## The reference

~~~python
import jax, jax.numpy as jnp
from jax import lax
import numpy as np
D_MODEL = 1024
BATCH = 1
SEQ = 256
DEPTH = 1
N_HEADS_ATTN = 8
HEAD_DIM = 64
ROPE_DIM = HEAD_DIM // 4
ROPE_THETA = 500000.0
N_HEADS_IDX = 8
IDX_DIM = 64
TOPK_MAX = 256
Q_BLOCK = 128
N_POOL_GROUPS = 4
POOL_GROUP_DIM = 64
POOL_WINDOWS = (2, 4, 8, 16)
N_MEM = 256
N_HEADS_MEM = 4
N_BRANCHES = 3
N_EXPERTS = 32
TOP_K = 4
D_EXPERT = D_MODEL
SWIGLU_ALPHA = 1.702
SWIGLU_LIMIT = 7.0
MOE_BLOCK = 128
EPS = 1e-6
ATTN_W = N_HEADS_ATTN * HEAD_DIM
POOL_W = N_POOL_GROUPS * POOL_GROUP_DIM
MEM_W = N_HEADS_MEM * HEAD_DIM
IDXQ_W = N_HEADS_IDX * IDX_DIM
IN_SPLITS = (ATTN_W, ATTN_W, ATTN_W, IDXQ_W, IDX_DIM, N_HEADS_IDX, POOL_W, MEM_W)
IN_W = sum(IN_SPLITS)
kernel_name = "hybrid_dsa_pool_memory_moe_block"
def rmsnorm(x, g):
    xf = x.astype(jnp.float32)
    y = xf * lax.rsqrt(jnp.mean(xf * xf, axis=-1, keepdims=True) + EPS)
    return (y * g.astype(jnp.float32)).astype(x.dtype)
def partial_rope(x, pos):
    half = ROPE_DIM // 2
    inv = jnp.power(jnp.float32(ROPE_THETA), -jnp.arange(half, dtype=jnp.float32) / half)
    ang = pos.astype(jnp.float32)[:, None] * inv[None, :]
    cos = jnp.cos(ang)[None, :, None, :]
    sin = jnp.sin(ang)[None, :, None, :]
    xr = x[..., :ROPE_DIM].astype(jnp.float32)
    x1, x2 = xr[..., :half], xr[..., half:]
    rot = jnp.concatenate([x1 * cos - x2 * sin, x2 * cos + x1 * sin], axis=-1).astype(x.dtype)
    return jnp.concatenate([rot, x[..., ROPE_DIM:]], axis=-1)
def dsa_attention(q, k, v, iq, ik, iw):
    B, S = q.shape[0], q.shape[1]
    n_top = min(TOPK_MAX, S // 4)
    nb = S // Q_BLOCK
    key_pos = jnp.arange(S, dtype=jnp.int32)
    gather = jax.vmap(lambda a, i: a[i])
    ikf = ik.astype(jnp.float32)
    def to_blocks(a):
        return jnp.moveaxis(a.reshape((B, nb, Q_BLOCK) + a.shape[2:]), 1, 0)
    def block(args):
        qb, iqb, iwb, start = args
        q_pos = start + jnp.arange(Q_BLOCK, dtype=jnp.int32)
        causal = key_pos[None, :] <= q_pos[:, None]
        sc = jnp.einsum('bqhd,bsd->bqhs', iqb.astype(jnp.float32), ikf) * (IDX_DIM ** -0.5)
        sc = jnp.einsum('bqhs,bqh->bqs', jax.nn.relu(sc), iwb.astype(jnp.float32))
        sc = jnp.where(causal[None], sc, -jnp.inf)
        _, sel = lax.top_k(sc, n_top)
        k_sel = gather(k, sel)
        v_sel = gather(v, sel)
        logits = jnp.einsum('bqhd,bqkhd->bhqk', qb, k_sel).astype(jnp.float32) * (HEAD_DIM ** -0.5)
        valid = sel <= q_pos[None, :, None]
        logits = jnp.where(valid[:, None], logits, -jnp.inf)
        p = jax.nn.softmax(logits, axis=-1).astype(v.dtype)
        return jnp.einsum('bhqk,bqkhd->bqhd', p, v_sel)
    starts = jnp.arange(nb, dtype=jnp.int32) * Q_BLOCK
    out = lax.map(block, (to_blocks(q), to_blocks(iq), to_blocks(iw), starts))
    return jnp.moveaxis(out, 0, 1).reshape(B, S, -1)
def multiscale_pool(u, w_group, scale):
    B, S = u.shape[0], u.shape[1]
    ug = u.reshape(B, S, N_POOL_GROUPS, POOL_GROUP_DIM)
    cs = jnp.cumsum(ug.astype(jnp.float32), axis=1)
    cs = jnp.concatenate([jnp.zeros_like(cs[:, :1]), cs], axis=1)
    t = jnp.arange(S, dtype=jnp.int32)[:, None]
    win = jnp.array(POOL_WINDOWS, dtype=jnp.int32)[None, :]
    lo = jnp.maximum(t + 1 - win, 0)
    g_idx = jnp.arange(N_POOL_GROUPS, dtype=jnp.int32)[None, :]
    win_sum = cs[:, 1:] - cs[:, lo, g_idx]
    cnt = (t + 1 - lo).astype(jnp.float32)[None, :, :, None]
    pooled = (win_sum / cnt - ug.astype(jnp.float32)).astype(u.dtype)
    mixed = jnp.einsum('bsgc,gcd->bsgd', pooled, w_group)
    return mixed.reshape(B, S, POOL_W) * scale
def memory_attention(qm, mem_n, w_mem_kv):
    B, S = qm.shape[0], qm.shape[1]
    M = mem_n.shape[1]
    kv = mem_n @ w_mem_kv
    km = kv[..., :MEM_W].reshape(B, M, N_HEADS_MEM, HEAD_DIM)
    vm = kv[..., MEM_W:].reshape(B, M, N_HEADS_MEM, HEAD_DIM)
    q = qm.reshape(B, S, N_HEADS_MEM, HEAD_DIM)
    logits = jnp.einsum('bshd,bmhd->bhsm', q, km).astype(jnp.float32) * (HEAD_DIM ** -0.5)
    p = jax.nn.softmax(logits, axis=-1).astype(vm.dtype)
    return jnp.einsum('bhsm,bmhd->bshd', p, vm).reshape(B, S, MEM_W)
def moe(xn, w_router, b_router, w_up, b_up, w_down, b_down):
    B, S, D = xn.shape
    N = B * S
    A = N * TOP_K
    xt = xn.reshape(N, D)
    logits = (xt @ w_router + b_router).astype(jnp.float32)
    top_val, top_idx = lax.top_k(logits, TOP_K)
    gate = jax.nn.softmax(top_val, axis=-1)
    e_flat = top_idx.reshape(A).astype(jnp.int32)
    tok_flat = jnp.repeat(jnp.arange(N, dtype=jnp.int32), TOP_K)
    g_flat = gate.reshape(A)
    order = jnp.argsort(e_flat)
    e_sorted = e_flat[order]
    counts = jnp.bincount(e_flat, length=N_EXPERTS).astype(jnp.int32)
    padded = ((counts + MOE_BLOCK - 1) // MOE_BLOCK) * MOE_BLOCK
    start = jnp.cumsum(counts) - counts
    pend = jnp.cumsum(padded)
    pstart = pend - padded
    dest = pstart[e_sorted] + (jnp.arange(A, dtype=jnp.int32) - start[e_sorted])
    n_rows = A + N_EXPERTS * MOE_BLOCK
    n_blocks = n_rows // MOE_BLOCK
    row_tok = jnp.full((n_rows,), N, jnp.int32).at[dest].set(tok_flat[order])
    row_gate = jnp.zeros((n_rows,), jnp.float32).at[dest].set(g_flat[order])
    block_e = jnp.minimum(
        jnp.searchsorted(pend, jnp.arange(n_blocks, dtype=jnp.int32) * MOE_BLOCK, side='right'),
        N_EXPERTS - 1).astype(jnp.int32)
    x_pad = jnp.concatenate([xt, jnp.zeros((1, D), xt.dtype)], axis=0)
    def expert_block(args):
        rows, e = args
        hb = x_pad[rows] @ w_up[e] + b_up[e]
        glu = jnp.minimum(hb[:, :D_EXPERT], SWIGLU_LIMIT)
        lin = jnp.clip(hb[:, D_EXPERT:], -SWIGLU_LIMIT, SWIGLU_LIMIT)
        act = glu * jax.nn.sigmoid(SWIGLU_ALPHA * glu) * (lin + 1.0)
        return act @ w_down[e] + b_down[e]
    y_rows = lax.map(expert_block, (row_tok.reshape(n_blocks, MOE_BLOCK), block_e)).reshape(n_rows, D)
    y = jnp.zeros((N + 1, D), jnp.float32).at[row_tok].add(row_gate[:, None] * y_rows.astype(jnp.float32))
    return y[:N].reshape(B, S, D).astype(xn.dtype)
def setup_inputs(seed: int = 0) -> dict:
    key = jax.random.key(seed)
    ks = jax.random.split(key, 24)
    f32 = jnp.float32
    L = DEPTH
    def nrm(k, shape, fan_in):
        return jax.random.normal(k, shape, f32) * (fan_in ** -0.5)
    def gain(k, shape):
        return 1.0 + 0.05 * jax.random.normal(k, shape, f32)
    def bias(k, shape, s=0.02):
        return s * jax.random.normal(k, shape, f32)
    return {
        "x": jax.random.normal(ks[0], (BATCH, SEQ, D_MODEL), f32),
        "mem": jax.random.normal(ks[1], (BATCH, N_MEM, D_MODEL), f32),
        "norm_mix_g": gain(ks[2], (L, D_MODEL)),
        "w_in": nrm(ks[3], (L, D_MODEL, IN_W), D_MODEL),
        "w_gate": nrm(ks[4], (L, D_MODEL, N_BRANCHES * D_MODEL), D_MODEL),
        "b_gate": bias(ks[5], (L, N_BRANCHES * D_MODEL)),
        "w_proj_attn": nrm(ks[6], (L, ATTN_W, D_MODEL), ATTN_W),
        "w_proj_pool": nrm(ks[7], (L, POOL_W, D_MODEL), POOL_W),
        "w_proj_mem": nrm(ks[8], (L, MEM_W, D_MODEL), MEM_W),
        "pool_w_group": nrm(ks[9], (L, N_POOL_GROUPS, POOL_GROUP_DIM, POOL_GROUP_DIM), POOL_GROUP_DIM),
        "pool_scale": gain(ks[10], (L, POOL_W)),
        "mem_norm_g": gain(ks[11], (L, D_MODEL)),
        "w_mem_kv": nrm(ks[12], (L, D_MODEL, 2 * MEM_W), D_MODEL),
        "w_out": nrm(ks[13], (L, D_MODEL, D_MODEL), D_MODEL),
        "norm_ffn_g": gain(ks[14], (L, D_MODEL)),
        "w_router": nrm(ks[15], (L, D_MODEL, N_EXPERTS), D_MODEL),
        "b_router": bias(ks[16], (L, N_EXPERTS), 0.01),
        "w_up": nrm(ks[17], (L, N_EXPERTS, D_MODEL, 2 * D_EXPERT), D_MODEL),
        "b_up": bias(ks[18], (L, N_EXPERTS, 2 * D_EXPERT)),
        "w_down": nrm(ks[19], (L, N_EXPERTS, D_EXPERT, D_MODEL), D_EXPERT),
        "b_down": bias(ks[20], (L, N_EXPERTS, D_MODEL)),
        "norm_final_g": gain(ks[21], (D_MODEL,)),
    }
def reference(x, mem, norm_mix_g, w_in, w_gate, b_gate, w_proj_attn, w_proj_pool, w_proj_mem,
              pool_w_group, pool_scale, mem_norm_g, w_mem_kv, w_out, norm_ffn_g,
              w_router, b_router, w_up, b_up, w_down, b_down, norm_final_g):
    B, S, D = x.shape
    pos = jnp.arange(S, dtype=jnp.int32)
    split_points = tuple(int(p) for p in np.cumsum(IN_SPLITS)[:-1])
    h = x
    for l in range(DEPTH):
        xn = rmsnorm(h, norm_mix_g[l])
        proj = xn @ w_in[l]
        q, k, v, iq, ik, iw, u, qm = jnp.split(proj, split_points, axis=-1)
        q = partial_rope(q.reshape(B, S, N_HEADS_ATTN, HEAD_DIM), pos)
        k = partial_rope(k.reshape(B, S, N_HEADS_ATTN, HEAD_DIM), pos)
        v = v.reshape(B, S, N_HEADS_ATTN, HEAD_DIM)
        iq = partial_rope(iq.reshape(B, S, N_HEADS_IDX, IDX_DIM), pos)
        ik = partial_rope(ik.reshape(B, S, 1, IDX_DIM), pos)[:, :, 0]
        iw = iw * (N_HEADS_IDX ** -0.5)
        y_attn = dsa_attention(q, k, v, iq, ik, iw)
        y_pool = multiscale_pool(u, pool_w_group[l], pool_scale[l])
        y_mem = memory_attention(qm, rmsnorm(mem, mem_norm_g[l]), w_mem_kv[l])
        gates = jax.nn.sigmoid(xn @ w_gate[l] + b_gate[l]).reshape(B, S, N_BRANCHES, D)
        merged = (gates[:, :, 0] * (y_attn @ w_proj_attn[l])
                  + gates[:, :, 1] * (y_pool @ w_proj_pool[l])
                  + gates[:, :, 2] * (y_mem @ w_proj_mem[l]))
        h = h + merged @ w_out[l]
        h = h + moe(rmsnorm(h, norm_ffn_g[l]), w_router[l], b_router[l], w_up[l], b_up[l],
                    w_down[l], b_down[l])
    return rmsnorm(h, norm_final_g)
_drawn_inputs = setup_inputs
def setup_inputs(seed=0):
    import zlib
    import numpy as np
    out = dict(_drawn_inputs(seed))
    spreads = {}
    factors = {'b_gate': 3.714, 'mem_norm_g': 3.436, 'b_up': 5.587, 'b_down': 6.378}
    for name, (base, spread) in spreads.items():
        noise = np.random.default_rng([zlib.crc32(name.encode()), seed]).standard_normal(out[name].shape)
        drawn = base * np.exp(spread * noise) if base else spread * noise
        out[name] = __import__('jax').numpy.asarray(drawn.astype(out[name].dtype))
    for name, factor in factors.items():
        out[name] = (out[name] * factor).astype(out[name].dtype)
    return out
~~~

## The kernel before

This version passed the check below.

---

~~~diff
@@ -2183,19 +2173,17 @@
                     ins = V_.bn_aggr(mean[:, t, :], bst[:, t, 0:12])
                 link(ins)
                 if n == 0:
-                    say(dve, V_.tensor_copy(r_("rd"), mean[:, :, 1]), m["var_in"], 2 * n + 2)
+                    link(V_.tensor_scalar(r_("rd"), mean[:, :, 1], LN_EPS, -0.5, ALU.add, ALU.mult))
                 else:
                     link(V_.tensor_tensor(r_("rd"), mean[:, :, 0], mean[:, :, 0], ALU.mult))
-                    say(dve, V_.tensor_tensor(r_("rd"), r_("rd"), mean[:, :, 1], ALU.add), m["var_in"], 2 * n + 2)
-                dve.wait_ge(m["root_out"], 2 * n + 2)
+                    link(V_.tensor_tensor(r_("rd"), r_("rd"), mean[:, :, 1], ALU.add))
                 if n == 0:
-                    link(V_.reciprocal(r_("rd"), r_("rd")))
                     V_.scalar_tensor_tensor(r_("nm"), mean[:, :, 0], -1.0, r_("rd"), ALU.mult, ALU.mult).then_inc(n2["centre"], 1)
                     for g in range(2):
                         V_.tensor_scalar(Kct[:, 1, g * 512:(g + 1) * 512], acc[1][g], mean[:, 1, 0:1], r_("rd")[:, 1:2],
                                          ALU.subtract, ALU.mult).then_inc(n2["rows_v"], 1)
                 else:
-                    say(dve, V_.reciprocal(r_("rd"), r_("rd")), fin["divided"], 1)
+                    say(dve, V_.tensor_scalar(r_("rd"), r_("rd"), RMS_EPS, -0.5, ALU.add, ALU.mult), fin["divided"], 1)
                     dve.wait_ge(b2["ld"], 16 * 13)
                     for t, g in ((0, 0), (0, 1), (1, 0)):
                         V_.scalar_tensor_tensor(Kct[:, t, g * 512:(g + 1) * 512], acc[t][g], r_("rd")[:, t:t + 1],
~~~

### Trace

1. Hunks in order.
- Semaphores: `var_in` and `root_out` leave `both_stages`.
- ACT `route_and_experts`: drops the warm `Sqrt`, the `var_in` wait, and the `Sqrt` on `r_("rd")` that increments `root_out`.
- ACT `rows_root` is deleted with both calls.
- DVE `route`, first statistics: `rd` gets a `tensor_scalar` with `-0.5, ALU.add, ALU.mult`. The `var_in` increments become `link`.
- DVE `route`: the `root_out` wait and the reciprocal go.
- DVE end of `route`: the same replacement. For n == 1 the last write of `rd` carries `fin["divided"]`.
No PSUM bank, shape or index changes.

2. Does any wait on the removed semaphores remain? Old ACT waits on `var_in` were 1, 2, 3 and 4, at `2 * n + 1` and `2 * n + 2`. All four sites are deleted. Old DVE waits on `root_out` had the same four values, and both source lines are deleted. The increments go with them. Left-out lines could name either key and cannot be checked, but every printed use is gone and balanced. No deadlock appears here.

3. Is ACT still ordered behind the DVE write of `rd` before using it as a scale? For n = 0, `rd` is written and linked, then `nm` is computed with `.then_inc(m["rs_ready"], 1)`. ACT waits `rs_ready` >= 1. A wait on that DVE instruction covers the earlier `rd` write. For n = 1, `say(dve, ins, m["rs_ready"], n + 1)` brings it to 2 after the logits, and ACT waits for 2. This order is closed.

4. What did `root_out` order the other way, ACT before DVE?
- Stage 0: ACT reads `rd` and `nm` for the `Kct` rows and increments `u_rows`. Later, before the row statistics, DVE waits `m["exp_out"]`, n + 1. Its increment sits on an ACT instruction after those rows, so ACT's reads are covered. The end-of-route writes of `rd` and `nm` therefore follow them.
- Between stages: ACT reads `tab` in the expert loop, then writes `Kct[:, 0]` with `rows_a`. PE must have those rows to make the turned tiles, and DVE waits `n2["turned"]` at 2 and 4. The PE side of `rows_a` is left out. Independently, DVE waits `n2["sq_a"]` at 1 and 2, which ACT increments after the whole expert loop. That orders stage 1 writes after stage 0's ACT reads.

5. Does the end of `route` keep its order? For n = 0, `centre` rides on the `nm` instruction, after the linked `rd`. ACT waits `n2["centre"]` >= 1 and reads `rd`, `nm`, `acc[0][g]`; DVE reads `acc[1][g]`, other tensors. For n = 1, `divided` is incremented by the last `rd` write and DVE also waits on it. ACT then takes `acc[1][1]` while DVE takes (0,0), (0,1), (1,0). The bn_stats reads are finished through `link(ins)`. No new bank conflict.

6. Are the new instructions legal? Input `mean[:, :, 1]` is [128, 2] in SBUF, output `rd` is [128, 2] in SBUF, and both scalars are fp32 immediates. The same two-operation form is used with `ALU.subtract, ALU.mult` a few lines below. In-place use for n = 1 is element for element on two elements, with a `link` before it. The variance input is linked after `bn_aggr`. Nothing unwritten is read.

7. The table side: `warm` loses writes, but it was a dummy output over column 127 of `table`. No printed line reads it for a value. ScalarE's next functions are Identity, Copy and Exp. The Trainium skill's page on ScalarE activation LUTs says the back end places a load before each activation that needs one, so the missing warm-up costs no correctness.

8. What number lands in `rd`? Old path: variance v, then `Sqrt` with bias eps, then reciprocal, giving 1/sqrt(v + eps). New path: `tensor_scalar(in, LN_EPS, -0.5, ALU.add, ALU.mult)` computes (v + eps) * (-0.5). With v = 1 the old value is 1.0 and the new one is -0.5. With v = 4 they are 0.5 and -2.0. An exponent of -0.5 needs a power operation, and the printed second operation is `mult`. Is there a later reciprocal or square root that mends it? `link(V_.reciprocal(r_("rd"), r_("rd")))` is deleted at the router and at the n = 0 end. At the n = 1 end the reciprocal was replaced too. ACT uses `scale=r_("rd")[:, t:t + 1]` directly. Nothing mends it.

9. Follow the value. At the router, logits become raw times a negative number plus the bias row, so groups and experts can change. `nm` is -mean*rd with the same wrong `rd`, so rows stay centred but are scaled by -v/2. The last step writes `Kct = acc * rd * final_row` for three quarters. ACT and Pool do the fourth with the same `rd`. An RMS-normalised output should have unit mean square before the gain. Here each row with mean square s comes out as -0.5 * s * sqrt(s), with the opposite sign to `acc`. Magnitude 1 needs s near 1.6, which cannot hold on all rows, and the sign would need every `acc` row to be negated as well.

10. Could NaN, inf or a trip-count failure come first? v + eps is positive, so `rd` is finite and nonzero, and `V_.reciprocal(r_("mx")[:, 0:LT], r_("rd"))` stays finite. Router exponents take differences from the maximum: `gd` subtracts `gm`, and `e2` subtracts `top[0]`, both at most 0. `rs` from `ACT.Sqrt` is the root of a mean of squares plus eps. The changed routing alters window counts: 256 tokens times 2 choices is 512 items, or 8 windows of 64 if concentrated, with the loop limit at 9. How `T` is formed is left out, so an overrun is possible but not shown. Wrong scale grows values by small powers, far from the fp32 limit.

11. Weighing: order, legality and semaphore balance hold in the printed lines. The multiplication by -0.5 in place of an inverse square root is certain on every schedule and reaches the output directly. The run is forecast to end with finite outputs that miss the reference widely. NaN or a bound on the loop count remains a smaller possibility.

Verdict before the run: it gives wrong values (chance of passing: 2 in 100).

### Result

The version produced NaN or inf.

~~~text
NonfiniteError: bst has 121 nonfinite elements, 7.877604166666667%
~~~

▶ _Task requirements_: An exact copy of the lines above between the line holding "- Stage 0: ACT" and the line holding "5. Does the", inclusive, is the whole answer.

▶ _Answer to this exercise_:
- Stage 0: ACT reads `rd` and `nm` for the `Kct` rows and increments `u_rows`. Later, before the row statistics, DVE waits `m["exp_out"]`, n + 1. Its increment sits on an ACT instruction after those rows, so ACT's reads are covered. The end-of-route writes of `rd` and `nm` therefore follow them.
- Between stages: ACT reads `tab` in the expert loop, then writes `Kct[:, 0]` with `rows_a`. PE must have those rows to make the turned tiles, and DVE waits `n2["turned"]` at 2 and 4. The PE side of `rows_a` is left out. Independently, DVE waits `n2["sq_a"]` at 1 and 2, which ACT increments after the whole expert loop. That orders stage 1 writes after stage 0's ACT reads.

5. Does the end of `route` keep its order? For n = 0, `centre` rides on the `nm` instruction, after the linked `rd`. ACT waits `n2["centre"]` >= 1 and reads `rd`, `nm`, `acc[0][g]`; DVE reads `acc[1][g]`, other tensors. For n = 1, `divided` is incremented by the last `rd` write and DVE also waits on it. ACT then takes `acc[1][1]` while DVE takes (0,0), (0,1), (1,0). The bn_stats reads are finished through `link(ins)`. No new bank conflict.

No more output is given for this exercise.